Data records —
******

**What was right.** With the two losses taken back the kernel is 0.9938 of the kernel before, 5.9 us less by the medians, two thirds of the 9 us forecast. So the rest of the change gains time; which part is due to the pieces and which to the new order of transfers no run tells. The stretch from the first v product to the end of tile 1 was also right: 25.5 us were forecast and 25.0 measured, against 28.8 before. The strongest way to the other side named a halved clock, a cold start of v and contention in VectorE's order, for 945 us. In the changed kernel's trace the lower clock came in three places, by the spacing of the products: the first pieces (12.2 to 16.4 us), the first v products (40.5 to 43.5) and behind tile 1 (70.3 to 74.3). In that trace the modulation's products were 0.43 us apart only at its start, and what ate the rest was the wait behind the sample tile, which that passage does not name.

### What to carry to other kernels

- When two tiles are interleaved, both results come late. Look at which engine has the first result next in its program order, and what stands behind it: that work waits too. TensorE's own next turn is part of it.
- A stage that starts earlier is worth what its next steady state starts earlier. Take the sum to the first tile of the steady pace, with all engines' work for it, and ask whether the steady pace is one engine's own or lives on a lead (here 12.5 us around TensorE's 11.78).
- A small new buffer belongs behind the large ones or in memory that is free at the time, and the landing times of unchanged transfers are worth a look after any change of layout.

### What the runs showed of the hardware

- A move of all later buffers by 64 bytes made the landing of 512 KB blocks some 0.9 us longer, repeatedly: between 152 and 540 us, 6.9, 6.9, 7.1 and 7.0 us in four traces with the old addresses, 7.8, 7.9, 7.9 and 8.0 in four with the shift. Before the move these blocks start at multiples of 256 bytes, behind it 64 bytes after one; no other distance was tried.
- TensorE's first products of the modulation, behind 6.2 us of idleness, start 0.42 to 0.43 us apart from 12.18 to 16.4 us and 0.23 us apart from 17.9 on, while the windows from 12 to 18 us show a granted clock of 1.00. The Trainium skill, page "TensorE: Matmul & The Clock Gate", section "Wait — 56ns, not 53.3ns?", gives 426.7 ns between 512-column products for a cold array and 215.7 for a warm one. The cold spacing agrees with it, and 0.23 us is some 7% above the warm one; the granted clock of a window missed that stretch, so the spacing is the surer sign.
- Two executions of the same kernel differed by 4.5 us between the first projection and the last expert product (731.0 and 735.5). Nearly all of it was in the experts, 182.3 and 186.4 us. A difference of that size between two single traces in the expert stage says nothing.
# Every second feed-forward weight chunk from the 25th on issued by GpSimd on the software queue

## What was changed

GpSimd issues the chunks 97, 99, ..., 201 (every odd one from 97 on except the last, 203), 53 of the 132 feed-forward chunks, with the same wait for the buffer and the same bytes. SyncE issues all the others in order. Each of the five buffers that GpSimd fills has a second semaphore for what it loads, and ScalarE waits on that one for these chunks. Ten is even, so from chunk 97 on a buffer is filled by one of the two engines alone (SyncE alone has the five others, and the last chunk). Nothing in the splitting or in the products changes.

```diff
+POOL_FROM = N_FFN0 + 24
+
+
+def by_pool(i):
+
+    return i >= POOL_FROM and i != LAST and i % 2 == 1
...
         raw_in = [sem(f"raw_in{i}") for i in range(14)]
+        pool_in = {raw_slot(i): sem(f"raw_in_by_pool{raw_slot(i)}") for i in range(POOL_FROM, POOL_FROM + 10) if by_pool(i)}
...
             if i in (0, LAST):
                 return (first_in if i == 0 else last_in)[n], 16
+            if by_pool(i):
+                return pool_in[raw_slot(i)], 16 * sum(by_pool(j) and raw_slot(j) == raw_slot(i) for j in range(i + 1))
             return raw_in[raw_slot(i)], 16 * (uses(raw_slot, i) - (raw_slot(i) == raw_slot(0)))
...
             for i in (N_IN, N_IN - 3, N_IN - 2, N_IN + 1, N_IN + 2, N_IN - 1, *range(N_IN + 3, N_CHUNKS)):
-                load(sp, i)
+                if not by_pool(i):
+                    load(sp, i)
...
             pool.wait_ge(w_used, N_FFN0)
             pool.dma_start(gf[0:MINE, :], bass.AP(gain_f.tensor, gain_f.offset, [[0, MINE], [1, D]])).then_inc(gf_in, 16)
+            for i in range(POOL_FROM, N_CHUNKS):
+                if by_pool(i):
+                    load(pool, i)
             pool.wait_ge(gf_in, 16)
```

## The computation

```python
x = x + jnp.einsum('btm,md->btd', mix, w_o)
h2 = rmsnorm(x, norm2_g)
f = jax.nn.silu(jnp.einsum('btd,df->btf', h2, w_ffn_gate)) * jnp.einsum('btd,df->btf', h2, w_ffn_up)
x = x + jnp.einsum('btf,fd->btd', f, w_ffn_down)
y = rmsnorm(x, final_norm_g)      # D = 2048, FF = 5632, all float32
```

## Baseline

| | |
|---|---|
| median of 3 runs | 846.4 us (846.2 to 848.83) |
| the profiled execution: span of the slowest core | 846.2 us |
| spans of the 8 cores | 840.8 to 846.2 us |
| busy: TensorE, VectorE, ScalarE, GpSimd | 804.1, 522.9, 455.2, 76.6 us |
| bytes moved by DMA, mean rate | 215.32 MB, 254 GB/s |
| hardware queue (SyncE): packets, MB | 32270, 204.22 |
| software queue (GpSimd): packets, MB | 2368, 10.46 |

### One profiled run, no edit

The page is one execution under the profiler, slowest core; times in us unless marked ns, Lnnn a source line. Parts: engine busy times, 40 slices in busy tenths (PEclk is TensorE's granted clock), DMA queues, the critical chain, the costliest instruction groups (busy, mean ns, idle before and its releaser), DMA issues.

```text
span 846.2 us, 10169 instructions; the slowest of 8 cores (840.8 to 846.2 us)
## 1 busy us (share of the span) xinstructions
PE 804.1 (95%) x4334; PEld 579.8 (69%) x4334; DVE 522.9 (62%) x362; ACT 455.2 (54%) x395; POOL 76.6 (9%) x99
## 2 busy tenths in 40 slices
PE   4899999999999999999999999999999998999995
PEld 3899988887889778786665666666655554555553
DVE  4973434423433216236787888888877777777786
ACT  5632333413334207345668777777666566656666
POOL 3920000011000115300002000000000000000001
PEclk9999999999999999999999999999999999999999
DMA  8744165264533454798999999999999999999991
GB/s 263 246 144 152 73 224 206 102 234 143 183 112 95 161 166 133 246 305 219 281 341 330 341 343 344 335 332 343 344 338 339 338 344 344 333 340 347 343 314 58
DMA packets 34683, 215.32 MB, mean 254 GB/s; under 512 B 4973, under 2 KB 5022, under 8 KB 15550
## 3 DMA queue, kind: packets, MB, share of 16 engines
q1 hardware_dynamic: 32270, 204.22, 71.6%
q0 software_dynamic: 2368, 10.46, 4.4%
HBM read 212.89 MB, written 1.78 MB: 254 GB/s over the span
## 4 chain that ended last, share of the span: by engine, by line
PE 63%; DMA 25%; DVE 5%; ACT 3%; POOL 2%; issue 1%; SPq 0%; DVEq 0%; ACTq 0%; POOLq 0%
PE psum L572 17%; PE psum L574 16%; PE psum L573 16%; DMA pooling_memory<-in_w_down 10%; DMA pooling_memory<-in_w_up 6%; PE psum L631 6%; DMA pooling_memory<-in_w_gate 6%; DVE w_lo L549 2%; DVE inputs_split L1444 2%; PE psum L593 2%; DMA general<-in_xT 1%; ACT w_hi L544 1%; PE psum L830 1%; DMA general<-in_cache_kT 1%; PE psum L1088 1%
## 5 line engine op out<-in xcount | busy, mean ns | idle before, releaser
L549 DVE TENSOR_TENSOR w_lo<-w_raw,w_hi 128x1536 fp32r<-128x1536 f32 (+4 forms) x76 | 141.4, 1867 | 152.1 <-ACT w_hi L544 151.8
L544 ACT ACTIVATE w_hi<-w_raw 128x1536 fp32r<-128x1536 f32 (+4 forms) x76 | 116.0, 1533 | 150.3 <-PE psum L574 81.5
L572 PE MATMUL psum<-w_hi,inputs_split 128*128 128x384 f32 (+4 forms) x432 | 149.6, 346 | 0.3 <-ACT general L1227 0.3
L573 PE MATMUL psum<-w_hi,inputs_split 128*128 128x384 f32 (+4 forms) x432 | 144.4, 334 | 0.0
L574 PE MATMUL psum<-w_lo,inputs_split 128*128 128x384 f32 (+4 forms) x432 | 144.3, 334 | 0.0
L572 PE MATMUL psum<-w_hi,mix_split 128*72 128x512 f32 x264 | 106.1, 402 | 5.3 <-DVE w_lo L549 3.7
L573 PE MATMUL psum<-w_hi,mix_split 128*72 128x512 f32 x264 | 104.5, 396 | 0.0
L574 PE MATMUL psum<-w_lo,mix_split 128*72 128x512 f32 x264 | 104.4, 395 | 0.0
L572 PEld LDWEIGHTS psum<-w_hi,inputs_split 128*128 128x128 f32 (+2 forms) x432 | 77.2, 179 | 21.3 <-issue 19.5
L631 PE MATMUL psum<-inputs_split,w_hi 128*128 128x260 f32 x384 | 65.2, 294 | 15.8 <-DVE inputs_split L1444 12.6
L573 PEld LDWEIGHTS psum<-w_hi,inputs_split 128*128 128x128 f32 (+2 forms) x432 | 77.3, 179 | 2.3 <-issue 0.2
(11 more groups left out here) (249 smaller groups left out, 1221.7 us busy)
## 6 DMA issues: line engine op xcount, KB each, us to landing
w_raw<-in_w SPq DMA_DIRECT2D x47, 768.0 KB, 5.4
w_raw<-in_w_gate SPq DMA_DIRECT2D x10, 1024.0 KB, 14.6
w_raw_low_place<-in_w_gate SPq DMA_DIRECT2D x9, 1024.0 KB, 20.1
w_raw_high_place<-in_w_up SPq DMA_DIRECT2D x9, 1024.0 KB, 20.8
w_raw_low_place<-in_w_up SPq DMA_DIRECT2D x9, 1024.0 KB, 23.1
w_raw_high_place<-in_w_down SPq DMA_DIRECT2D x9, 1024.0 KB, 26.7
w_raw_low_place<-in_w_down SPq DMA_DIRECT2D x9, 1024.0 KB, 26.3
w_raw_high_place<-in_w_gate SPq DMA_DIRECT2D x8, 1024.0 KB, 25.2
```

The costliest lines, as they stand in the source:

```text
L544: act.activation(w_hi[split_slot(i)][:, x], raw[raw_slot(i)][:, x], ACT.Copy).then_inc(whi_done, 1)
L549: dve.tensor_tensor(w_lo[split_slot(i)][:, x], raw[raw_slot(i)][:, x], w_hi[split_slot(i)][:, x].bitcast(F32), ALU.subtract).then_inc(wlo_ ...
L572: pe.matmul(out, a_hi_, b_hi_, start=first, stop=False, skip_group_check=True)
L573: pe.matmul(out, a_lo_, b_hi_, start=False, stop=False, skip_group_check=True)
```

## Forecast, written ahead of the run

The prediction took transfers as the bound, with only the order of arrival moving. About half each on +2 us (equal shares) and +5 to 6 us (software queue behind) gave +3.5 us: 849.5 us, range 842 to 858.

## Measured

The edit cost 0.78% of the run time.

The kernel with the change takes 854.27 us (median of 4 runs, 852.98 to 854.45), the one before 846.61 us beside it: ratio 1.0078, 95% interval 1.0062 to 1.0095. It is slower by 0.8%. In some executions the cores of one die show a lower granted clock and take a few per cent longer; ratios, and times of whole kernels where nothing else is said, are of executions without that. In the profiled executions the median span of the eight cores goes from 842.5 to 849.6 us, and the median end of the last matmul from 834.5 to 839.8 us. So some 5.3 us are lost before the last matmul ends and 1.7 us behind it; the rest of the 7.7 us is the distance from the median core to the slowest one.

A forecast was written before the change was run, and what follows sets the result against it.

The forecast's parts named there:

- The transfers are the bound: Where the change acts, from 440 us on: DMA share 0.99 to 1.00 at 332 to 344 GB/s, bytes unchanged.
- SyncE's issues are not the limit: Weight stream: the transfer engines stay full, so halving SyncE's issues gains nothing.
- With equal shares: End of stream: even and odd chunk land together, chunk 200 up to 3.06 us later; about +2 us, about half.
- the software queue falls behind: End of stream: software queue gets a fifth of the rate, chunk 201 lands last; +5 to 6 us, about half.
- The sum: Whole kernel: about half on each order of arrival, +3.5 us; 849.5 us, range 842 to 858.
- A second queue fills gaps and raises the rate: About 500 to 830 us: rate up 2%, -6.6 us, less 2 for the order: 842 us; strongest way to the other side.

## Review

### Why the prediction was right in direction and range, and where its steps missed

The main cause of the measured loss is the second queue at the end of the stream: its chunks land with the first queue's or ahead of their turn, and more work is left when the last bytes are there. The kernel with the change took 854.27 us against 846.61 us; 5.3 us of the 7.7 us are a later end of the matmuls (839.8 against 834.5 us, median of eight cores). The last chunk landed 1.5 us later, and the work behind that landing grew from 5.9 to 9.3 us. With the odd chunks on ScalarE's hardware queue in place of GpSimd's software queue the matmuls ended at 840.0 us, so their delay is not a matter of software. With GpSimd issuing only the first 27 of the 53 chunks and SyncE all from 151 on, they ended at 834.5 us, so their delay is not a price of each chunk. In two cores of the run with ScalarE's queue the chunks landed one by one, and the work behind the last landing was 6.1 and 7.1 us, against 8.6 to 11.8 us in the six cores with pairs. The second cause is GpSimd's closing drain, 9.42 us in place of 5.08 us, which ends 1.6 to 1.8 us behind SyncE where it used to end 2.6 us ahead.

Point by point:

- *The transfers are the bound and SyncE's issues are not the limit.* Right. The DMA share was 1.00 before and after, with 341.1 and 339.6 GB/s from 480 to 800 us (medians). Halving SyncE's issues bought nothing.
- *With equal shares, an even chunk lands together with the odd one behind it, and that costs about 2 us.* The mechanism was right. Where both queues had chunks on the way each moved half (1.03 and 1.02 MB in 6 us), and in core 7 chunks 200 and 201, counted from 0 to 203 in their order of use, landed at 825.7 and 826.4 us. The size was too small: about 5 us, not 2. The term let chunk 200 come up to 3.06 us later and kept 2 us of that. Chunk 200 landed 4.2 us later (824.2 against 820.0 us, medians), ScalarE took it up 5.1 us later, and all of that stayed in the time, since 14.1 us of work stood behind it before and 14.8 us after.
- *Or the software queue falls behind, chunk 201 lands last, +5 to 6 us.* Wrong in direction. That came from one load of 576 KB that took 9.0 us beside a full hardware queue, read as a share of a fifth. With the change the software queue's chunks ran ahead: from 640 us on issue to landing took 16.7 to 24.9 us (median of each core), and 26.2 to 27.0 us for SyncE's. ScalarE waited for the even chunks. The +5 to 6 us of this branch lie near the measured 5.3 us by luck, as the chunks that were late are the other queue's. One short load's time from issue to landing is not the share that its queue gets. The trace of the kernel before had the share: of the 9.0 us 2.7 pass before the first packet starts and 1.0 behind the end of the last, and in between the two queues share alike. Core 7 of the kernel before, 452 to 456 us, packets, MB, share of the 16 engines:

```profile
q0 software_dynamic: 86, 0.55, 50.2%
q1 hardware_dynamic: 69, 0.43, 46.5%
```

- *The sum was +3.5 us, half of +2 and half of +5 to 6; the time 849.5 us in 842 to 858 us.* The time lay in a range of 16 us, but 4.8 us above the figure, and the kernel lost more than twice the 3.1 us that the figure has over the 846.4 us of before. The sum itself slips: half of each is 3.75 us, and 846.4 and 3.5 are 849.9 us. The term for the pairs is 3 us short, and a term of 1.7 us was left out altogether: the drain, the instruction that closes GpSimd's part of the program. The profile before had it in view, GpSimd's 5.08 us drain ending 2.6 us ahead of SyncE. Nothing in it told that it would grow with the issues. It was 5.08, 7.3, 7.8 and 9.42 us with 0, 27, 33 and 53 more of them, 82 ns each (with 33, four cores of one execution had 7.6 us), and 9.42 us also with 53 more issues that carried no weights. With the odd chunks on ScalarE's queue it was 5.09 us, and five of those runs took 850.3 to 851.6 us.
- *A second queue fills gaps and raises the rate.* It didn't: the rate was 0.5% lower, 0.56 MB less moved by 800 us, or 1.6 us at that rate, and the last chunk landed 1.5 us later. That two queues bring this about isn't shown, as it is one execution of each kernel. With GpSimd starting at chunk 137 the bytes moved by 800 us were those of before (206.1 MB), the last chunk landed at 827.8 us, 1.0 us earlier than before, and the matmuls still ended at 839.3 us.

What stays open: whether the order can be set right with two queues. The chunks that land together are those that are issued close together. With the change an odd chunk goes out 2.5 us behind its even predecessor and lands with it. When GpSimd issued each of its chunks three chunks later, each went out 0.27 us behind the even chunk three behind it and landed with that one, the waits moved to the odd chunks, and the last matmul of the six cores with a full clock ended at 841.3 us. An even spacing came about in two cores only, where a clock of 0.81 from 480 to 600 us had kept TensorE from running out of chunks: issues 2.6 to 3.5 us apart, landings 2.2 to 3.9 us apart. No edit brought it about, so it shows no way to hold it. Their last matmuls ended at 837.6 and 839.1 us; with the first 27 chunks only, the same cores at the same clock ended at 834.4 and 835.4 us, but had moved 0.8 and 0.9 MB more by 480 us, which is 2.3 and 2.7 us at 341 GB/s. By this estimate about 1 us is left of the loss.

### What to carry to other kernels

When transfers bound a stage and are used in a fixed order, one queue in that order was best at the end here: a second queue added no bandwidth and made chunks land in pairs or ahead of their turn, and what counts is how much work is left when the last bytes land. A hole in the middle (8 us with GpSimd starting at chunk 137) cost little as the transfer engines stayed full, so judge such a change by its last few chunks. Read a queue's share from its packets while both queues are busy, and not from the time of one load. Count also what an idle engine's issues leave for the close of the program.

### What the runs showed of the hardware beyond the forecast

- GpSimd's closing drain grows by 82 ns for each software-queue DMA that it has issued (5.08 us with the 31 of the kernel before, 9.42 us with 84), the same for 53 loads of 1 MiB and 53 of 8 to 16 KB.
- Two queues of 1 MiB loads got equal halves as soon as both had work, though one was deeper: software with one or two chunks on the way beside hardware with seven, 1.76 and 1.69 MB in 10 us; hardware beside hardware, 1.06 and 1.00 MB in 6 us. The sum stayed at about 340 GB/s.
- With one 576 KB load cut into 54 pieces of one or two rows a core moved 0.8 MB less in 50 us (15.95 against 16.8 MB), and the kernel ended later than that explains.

******

Exercise goal — Reproduce precisely, and with no line left out, each line from the top of the entries through the line that carries "- A move of".

Task output —
**What was right.** With the two losses taken back the kernel is 0.9938 of the kernel before, 5.9 us less by the medians, two thirds of the 9 us forecast. So the rest of the change gains time; which part is due to the pieces and which to the new order of transfers no run tells. The stretch from the first v product to the end of tile 1 was also right: 25.5 us were forecast and 25.0 measured, against 28.8 before. The strongest way to the other side named a halved clock, a cold start of v and contention in VectorE's order, for 945 us. In the changed kernel's trace the lower clock came in three places, by the spacing of the products: the first pieces (12.2 to 16.4 us), the first v products (40.5 to 43.5) and behind tile 1 (70.3 to 74.3). In that trace the modulation's products were 0.43 us apart only at its start, and what ate the rest was the wait behind the sample tile, which that passage does not name.

### What to carry to other kernels

- When two tiles are interleaved, both results come late. Look at which engine has the first result next in its program order, and what stands behind it: that work waits too. TensorE's own next turn is part of it.
- A stage that starts earlier is worth what its next steady state starts earlier. Take the sum to the first tile of the steady pace, with all engines' work for it, and ask whether the steady pace is one engine's own or lives on a lead (here 12.5 us around TensorE's 11.78).
- A small new buffer belongs behind the large ones or in memory that is free at the time, and the landing times of unchanged transfers are worth a look after any change of layout.

### What the runs showed of the hardware

- A move of all later buffers by 64 bytes made the landing of 512 KB blocks some 0.9 us longer, repeatedly: between 152 and 540 us, 6.9, 6.9, 7.1 and 7.0 us in four traces with the old addresses, 7.8, 7.9, 7.9 and 8.0 in four with the shift. Before the move these blocks start at multiples of 256 bytes, behind it 64 bytes after one; no other distance was tried.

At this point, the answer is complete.